## Work instruction
Filter the records below, keeping only lines with the string "scalar".

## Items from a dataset
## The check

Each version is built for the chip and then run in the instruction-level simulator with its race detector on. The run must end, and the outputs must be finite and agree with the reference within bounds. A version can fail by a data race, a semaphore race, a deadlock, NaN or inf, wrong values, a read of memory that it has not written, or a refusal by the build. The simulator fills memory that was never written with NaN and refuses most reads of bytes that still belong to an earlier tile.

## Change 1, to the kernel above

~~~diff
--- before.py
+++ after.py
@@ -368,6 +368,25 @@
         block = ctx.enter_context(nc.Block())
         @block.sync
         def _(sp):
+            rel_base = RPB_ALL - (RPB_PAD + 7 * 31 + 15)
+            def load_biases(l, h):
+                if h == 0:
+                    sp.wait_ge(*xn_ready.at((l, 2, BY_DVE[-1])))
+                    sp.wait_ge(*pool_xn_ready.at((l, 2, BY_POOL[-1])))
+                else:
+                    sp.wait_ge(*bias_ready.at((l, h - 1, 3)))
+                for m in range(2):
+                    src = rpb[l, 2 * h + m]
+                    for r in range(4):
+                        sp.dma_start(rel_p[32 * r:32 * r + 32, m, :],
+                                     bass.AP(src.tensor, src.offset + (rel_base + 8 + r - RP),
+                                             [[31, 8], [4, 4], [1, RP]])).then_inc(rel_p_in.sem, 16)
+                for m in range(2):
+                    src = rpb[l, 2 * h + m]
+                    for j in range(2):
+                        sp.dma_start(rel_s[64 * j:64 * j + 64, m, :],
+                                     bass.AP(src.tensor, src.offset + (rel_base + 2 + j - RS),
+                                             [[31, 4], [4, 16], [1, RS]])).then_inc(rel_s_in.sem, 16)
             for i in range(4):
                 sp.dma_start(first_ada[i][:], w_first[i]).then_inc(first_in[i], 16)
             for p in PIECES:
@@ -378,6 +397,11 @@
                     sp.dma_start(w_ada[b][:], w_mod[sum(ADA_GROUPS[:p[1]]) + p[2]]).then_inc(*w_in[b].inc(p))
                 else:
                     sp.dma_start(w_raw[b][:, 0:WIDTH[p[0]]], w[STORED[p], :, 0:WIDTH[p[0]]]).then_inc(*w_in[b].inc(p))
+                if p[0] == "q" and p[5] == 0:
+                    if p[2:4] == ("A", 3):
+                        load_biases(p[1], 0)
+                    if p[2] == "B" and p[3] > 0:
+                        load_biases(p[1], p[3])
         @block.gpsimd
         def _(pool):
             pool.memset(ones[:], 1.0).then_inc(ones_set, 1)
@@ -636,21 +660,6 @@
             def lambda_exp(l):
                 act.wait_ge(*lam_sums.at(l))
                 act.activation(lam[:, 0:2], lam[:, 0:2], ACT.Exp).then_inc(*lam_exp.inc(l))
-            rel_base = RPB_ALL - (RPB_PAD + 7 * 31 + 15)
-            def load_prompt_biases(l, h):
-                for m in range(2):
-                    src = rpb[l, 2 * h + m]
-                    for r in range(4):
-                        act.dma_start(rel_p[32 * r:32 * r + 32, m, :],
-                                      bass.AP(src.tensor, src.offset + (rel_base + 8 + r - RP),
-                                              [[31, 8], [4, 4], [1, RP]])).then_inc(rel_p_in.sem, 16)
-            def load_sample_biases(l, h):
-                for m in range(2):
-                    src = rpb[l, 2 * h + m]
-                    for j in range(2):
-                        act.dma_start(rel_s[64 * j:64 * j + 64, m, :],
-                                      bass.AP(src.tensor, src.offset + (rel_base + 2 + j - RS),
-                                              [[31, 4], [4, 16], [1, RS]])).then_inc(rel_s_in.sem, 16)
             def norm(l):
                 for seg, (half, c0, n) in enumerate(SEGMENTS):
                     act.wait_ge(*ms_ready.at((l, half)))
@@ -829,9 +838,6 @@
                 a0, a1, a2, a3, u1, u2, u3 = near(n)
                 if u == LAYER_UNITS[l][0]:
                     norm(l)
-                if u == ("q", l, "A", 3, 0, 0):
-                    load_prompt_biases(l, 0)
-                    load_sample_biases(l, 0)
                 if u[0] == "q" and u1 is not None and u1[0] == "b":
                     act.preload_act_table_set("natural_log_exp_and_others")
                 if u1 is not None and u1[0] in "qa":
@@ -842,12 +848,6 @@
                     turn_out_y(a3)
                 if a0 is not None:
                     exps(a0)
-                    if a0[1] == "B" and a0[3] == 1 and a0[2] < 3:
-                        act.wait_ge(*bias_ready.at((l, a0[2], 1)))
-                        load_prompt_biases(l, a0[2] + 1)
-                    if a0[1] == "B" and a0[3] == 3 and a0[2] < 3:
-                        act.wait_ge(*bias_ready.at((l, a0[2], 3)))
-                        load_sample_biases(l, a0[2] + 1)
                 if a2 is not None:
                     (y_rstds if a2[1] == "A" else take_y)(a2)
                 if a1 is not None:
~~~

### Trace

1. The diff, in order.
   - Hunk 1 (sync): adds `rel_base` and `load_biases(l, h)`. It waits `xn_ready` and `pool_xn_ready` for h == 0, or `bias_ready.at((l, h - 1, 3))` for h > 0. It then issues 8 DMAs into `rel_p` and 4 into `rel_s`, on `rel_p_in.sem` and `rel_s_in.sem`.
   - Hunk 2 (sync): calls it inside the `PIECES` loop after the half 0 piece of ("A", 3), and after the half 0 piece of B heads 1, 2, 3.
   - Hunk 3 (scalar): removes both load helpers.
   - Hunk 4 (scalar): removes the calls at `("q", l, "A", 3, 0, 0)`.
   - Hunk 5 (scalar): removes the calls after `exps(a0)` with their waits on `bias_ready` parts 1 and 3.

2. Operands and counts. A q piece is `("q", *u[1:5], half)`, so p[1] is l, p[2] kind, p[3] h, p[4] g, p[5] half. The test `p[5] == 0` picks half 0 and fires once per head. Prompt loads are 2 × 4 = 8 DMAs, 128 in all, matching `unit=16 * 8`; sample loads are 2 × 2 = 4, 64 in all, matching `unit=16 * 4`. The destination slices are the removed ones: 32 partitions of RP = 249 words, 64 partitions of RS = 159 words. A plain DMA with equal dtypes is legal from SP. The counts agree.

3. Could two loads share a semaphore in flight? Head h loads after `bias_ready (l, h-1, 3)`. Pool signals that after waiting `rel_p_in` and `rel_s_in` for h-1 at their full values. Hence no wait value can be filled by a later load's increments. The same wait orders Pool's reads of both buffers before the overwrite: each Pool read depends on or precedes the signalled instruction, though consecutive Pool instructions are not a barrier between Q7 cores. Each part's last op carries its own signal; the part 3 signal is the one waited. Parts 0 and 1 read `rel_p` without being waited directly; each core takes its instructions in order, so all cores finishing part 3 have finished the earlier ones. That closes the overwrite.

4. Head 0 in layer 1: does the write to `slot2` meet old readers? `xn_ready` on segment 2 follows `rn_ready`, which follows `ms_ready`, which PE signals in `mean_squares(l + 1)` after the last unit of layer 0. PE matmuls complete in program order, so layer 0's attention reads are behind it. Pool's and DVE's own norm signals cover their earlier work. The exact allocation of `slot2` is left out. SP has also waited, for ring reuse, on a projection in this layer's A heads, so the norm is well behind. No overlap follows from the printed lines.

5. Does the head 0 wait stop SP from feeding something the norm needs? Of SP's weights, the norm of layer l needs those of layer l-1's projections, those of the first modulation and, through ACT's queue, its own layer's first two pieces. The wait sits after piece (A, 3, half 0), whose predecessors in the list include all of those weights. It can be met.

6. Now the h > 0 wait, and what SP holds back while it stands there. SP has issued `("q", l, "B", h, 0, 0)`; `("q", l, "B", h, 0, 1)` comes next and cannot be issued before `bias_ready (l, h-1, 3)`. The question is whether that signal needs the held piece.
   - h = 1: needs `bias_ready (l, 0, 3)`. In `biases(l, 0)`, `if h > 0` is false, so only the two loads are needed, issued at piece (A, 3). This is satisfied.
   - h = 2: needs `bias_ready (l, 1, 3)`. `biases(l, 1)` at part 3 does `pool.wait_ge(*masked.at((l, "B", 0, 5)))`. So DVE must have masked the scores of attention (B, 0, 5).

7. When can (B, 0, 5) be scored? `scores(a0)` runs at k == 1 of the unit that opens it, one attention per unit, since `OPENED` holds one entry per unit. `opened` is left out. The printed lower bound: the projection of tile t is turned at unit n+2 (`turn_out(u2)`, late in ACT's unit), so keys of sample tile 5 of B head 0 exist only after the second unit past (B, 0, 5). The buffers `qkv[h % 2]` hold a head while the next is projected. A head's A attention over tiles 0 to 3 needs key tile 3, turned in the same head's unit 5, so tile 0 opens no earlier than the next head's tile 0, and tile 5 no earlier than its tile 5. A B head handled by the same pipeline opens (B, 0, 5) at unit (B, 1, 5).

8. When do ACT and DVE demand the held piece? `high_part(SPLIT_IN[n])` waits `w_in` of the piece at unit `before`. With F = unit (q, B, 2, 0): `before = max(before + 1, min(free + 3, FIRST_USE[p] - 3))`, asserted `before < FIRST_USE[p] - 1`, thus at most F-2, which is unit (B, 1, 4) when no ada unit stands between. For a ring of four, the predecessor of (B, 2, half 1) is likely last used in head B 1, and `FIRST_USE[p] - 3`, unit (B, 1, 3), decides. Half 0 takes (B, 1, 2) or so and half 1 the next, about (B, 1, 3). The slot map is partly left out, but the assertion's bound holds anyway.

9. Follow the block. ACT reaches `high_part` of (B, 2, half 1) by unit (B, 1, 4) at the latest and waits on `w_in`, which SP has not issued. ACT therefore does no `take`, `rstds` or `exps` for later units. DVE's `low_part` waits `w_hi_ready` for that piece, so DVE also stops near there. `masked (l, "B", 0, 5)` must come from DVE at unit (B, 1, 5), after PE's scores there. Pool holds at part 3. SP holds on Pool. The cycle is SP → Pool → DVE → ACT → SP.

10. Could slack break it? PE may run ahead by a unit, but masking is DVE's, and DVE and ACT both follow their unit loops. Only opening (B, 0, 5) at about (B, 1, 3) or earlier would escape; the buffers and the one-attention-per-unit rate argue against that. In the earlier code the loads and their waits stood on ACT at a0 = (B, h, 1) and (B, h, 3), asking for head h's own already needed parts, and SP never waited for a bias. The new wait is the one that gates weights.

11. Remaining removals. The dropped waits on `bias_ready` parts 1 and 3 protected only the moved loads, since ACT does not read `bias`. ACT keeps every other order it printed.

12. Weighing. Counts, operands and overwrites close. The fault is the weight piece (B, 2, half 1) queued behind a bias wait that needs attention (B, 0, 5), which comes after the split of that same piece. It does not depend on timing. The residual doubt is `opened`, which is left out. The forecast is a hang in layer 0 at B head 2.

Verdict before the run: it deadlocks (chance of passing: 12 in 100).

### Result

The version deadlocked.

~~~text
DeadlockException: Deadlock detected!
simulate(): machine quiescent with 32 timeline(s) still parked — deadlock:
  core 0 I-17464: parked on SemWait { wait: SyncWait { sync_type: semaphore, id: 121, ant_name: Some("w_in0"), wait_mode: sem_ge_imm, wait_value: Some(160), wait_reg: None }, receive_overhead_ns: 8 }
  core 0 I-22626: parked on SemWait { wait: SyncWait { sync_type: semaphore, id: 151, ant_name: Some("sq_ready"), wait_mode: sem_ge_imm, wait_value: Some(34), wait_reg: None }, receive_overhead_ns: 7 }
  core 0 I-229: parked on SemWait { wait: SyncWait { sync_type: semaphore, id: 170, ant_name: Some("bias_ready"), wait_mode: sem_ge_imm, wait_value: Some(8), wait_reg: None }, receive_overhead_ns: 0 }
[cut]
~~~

## Solution to this task
   - Hunk 3 (scalar): removes both load helpers.
   - Hunk 4 (scalar): removes the calls at `("q", l, "A", 3, 0, 0)`.
   - Hunk 5 (scalar): removes the calls after `exps(a0)` with their waits on `bias_ready` parts 1 and 3.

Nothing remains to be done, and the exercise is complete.